== What the task requires ==
Within the records below is a range that opens at the line with "the main loop." and closes at the line with "3. Do the reads". Return that range word for word, both ends included, and only that range.

[Dataset entries]
* * * * *
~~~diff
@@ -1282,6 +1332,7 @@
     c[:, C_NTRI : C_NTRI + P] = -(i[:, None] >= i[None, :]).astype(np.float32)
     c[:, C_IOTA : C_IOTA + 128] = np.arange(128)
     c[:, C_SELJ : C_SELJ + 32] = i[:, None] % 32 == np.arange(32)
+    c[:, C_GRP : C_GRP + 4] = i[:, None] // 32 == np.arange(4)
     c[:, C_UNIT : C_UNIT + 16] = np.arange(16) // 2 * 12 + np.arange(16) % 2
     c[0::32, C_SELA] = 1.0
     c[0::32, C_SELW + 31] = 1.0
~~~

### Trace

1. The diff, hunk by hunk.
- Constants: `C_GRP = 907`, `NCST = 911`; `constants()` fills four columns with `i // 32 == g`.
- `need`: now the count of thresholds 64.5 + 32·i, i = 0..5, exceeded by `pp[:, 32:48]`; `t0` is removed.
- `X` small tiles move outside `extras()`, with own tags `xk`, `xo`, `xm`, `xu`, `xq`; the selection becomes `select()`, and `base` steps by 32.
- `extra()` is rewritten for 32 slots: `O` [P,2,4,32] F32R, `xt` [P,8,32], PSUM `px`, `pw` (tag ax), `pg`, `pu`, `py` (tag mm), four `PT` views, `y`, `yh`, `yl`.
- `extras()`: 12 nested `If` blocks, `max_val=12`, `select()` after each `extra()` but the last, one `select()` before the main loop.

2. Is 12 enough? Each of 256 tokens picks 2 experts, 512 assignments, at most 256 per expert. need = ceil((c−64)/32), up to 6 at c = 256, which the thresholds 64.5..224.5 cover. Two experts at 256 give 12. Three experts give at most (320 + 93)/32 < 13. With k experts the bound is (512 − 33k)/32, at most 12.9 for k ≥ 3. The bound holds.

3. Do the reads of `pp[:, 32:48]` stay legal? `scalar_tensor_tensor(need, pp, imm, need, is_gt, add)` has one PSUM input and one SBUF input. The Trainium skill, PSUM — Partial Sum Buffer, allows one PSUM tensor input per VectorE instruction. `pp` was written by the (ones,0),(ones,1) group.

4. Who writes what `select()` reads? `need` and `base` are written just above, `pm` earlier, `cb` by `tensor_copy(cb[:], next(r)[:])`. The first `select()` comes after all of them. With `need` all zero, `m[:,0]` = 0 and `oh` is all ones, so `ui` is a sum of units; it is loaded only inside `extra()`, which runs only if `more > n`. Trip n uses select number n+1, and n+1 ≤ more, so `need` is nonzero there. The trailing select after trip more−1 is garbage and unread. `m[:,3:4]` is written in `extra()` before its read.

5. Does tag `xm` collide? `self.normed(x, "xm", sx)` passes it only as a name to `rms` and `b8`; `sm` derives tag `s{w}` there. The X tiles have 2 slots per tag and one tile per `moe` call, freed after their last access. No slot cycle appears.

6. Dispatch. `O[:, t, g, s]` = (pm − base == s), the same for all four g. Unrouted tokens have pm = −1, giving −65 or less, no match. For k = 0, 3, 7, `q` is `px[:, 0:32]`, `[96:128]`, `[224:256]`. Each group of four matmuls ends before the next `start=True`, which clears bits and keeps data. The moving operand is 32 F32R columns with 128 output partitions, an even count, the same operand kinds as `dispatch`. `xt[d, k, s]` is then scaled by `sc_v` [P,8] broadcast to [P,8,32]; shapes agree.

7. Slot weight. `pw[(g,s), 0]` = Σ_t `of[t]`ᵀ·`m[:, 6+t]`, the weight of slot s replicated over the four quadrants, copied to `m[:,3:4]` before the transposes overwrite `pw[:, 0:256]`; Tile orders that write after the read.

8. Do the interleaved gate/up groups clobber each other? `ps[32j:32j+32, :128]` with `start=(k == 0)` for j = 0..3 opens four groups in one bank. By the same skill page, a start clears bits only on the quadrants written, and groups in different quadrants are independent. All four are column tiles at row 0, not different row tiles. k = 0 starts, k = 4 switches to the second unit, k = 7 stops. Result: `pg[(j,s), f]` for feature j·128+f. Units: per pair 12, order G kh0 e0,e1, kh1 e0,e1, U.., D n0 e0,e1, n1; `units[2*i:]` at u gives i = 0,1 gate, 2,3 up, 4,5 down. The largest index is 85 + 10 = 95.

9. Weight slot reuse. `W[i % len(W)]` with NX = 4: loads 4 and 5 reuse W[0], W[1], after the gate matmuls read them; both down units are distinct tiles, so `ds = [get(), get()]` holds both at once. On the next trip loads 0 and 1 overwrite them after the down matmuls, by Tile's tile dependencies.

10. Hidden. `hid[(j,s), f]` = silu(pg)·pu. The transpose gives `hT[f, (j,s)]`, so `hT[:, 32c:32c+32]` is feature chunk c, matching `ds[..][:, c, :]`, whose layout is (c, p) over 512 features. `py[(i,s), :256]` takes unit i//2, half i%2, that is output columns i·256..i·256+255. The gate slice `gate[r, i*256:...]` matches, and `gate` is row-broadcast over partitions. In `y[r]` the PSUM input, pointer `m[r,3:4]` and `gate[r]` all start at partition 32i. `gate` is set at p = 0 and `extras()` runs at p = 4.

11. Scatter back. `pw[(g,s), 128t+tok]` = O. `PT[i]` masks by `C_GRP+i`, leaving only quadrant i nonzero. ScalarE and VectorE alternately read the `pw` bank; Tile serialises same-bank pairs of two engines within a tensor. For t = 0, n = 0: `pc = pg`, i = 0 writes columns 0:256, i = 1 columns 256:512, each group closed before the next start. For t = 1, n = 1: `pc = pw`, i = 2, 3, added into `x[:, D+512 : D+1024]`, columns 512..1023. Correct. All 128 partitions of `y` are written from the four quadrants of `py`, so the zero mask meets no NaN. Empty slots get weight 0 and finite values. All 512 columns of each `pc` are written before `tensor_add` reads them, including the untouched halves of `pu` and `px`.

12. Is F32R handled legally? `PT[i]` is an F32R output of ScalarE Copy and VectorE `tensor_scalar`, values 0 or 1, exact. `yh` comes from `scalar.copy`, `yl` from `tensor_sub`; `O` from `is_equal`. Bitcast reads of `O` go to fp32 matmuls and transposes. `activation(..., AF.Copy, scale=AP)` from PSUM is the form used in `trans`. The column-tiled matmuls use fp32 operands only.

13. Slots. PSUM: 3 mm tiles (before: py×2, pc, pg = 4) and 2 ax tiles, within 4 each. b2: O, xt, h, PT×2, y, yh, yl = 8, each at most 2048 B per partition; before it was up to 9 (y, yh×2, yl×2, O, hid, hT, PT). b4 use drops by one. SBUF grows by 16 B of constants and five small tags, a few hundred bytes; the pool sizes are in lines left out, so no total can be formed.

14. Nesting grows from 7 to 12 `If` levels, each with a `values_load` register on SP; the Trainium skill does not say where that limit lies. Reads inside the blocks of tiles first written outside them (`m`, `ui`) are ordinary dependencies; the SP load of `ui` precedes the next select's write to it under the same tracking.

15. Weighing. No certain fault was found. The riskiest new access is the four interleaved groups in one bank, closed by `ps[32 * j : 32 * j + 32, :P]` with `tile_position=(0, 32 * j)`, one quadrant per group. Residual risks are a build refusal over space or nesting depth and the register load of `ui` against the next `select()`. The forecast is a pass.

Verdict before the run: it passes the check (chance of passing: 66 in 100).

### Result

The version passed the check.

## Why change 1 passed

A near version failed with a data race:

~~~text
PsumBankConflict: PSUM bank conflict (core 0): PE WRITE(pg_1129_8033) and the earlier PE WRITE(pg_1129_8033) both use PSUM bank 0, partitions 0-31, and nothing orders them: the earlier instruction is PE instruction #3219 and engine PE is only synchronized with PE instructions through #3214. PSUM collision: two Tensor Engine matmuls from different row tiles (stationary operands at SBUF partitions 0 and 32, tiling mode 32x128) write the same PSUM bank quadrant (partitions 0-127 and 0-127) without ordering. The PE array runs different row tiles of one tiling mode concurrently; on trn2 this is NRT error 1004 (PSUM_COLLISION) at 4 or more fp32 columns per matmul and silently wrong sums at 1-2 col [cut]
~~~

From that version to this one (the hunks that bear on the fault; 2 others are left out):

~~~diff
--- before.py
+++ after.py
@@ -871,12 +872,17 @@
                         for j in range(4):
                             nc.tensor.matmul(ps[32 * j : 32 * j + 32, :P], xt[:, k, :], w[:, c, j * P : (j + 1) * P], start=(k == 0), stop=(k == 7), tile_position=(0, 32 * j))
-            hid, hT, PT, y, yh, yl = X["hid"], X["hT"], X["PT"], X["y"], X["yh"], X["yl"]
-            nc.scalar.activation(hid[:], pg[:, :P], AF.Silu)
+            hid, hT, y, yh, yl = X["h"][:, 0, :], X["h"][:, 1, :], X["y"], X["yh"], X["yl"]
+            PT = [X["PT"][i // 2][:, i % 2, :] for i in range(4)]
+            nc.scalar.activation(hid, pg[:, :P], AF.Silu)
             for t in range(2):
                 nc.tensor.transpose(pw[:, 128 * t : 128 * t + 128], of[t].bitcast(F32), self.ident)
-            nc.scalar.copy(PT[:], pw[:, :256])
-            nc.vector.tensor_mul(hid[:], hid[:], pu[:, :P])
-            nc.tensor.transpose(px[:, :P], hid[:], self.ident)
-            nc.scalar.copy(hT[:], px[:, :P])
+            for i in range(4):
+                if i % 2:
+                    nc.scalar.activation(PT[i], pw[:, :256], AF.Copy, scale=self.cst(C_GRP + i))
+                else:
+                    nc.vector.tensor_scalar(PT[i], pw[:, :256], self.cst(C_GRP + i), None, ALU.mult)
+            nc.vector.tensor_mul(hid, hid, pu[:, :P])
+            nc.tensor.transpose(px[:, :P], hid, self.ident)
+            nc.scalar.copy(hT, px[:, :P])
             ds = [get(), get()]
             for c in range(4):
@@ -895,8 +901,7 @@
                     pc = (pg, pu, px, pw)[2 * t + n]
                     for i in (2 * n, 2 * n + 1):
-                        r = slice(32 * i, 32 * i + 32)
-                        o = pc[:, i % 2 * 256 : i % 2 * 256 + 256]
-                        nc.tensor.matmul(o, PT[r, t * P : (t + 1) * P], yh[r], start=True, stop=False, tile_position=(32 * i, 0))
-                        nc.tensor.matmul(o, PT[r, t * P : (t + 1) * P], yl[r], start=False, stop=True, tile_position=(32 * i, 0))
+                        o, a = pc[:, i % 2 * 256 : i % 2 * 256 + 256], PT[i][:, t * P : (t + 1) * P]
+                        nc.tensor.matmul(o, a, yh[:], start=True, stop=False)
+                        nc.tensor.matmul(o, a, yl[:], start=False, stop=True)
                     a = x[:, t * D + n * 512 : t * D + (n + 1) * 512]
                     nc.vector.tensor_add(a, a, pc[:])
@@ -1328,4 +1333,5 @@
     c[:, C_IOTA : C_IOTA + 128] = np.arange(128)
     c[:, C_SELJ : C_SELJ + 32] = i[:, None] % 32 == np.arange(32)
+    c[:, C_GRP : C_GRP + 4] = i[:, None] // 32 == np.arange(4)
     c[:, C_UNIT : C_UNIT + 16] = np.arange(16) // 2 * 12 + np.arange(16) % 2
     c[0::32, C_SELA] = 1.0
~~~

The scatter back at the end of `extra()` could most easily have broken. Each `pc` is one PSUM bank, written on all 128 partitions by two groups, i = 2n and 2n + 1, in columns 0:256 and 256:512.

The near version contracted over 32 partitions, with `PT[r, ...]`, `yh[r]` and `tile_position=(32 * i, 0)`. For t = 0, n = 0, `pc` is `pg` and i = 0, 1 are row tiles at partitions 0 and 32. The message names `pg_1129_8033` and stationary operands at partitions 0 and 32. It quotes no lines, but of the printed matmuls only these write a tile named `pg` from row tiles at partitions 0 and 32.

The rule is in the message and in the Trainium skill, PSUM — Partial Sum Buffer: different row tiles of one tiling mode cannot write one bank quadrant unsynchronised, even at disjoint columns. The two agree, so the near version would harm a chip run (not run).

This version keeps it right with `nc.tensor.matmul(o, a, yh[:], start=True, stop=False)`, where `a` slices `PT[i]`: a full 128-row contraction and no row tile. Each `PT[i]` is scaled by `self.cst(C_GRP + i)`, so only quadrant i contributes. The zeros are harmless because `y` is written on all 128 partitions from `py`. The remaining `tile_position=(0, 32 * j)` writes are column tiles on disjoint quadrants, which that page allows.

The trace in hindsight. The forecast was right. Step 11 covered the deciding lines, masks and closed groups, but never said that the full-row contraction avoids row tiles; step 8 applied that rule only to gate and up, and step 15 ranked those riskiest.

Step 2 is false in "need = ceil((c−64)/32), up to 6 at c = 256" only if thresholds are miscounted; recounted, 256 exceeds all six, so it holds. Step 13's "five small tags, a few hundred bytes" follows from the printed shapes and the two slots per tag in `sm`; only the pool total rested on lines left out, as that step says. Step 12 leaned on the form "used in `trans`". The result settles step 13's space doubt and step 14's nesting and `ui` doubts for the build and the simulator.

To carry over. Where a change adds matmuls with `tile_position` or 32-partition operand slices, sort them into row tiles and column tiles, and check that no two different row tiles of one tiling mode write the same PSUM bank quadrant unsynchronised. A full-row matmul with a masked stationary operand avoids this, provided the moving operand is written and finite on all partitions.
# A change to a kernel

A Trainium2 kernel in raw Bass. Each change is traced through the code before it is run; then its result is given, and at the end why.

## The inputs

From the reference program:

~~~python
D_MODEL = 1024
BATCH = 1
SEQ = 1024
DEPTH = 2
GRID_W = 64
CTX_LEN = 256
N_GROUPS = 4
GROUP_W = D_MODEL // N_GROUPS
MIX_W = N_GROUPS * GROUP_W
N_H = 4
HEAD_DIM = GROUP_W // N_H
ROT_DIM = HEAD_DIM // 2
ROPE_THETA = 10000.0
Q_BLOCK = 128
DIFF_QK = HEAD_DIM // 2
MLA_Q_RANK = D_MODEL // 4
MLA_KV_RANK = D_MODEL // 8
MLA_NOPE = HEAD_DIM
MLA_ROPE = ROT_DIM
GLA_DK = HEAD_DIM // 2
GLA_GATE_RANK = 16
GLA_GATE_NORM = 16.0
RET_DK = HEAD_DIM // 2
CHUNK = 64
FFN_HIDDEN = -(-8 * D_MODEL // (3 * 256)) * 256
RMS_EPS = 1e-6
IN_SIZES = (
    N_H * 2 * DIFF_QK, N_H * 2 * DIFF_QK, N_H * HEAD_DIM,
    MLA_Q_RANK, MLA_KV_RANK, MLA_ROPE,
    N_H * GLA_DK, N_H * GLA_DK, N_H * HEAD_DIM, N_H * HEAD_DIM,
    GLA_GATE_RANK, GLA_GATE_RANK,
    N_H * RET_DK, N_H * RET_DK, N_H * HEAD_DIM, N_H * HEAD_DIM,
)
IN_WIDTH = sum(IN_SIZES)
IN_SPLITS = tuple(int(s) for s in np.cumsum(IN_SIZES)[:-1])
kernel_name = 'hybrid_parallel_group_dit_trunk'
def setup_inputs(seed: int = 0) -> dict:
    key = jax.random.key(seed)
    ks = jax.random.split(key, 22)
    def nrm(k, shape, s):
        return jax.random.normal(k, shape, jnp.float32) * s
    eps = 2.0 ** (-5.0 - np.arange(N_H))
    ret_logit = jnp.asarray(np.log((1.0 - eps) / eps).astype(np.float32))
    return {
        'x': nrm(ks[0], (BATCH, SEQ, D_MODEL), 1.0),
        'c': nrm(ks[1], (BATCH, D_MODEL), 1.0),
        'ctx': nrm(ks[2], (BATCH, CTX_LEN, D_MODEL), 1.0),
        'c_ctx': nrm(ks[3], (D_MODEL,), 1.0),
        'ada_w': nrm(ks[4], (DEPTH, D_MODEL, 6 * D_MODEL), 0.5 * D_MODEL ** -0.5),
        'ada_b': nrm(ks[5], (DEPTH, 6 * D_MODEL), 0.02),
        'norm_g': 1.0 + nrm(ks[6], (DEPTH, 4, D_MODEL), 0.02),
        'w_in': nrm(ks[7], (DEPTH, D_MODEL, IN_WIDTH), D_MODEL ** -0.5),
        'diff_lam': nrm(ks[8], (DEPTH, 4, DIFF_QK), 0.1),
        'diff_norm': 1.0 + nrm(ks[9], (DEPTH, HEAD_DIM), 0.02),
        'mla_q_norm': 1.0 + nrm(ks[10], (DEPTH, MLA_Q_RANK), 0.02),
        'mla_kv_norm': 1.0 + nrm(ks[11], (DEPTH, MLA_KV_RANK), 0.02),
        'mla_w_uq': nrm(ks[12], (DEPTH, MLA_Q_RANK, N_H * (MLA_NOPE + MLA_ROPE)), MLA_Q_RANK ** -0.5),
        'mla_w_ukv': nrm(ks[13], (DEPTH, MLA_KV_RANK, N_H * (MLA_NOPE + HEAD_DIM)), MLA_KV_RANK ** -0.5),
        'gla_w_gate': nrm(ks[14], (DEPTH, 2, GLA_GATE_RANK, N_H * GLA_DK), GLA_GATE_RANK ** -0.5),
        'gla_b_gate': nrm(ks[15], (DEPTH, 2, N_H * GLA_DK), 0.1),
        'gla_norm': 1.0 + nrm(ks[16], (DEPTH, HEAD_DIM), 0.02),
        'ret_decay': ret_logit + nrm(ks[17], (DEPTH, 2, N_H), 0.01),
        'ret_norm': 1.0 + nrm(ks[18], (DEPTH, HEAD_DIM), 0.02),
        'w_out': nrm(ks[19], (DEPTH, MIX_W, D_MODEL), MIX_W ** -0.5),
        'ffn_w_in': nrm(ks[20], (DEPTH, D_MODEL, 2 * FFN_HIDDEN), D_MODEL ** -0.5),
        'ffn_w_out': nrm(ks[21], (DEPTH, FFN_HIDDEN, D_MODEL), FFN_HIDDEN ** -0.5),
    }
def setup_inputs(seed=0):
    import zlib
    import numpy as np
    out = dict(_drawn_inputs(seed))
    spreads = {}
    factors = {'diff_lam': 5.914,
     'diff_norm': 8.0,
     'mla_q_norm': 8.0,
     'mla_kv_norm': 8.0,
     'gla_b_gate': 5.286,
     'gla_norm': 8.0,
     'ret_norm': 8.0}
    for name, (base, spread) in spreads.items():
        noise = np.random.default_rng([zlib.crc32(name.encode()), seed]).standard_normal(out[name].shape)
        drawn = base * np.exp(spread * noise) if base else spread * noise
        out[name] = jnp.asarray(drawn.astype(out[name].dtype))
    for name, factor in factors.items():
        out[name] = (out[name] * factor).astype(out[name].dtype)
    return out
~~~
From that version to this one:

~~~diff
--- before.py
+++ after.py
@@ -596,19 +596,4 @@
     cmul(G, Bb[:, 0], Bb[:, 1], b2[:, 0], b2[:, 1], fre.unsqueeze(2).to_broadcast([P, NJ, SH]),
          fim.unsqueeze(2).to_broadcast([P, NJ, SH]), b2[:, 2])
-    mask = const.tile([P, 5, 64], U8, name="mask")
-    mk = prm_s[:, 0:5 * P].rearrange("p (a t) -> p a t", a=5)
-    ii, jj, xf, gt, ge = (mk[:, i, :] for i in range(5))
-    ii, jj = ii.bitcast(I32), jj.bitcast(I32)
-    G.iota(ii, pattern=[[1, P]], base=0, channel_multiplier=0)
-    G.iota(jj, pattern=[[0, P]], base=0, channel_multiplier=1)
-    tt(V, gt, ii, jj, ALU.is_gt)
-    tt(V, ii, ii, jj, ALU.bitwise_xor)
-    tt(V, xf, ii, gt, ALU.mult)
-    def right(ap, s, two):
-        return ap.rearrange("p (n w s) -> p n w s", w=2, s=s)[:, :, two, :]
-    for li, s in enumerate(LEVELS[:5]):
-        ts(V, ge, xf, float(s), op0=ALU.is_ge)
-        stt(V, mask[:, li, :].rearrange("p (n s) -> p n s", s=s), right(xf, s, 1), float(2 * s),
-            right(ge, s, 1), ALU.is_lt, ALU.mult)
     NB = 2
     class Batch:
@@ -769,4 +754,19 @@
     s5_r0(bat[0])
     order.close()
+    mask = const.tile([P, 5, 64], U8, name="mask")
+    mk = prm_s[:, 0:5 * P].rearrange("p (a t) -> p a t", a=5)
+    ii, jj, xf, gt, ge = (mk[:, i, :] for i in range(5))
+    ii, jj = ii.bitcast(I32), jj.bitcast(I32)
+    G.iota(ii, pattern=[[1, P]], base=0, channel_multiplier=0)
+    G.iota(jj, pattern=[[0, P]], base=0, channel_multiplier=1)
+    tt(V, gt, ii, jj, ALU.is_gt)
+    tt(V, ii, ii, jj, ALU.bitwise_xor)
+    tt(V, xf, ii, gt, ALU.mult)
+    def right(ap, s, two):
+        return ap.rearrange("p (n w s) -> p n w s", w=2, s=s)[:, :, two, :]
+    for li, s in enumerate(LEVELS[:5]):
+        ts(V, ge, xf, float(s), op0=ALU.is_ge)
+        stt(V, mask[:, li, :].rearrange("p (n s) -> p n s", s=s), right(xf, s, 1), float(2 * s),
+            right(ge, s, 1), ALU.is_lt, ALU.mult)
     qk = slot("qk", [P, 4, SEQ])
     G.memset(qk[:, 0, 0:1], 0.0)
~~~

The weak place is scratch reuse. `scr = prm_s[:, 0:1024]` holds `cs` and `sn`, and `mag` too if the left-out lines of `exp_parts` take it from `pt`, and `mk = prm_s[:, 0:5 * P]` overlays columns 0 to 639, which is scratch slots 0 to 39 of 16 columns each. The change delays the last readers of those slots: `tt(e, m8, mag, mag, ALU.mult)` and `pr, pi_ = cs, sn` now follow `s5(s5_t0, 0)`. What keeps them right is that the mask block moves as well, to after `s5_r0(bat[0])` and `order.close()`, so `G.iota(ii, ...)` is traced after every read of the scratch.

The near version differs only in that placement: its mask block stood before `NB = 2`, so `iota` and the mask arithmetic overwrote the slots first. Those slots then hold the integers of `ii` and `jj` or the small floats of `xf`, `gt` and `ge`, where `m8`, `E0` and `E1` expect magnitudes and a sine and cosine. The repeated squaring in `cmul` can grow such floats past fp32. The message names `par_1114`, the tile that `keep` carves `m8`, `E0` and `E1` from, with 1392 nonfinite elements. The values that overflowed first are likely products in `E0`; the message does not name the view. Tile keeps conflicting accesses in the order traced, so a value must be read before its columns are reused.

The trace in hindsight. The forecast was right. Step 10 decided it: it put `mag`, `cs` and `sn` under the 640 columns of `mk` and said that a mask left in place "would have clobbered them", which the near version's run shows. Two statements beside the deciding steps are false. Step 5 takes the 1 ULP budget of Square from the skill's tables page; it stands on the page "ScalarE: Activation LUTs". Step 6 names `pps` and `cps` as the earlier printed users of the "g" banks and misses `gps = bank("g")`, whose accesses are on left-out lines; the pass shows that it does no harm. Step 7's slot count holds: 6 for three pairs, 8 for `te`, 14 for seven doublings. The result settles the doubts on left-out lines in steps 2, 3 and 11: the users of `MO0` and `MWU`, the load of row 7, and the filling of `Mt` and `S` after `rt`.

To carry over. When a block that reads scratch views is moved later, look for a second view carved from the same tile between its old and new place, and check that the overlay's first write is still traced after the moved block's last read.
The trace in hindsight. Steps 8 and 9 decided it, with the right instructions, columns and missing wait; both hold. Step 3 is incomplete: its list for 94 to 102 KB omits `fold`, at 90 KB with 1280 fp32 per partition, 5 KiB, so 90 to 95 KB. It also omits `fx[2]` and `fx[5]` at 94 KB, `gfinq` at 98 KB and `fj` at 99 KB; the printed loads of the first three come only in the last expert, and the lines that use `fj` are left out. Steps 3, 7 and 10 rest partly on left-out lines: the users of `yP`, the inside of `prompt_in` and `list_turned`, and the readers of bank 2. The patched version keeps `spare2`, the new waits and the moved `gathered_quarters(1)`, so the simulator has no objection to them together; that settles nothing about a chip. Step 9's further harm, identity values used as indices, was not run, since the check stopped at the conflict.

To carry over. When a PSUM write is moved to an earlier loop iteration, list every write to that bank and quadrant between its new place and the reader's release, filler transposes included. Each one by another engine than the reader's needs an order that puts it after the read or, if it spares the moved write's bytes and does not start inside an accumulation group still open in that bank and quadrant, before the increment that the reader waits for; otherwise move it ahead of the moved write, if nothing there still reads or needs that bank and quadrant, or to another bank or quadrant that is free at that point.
* * * * *
== Result ==
- `extras()`: 12 nested `If` blocks, `max_val=12`, `select()` after each `extra()` but the last, one `select()` before the main loop.

2. Is 12 enough? Each of 256 tokens picks 2 experts, 512 assignments, at most 256 per expert. need = ceil((c−64)/32), up to 6 at c = 256, which the thresholds 64.5..224.5 cover. Two experts at 256 give 12. Three experts give at most (320 + 93)/32 < 13. With k experts the bound is (512 − 33k)/32, at most 12.9 for k ≥ 3. The bound holds.

3. Do the reads of `pp[:, 32:48]` stay legal? `scalar_tensor_tensor(need, pp, imm, need, is_gt, add)` has one PSUM input and one SBUF input. The Trainium skill, PSUM — Partial Sum Buffer, allows one PSUM tensor input per VectorE instruction. `pp` was written by the (ones,0),(ones,1) group.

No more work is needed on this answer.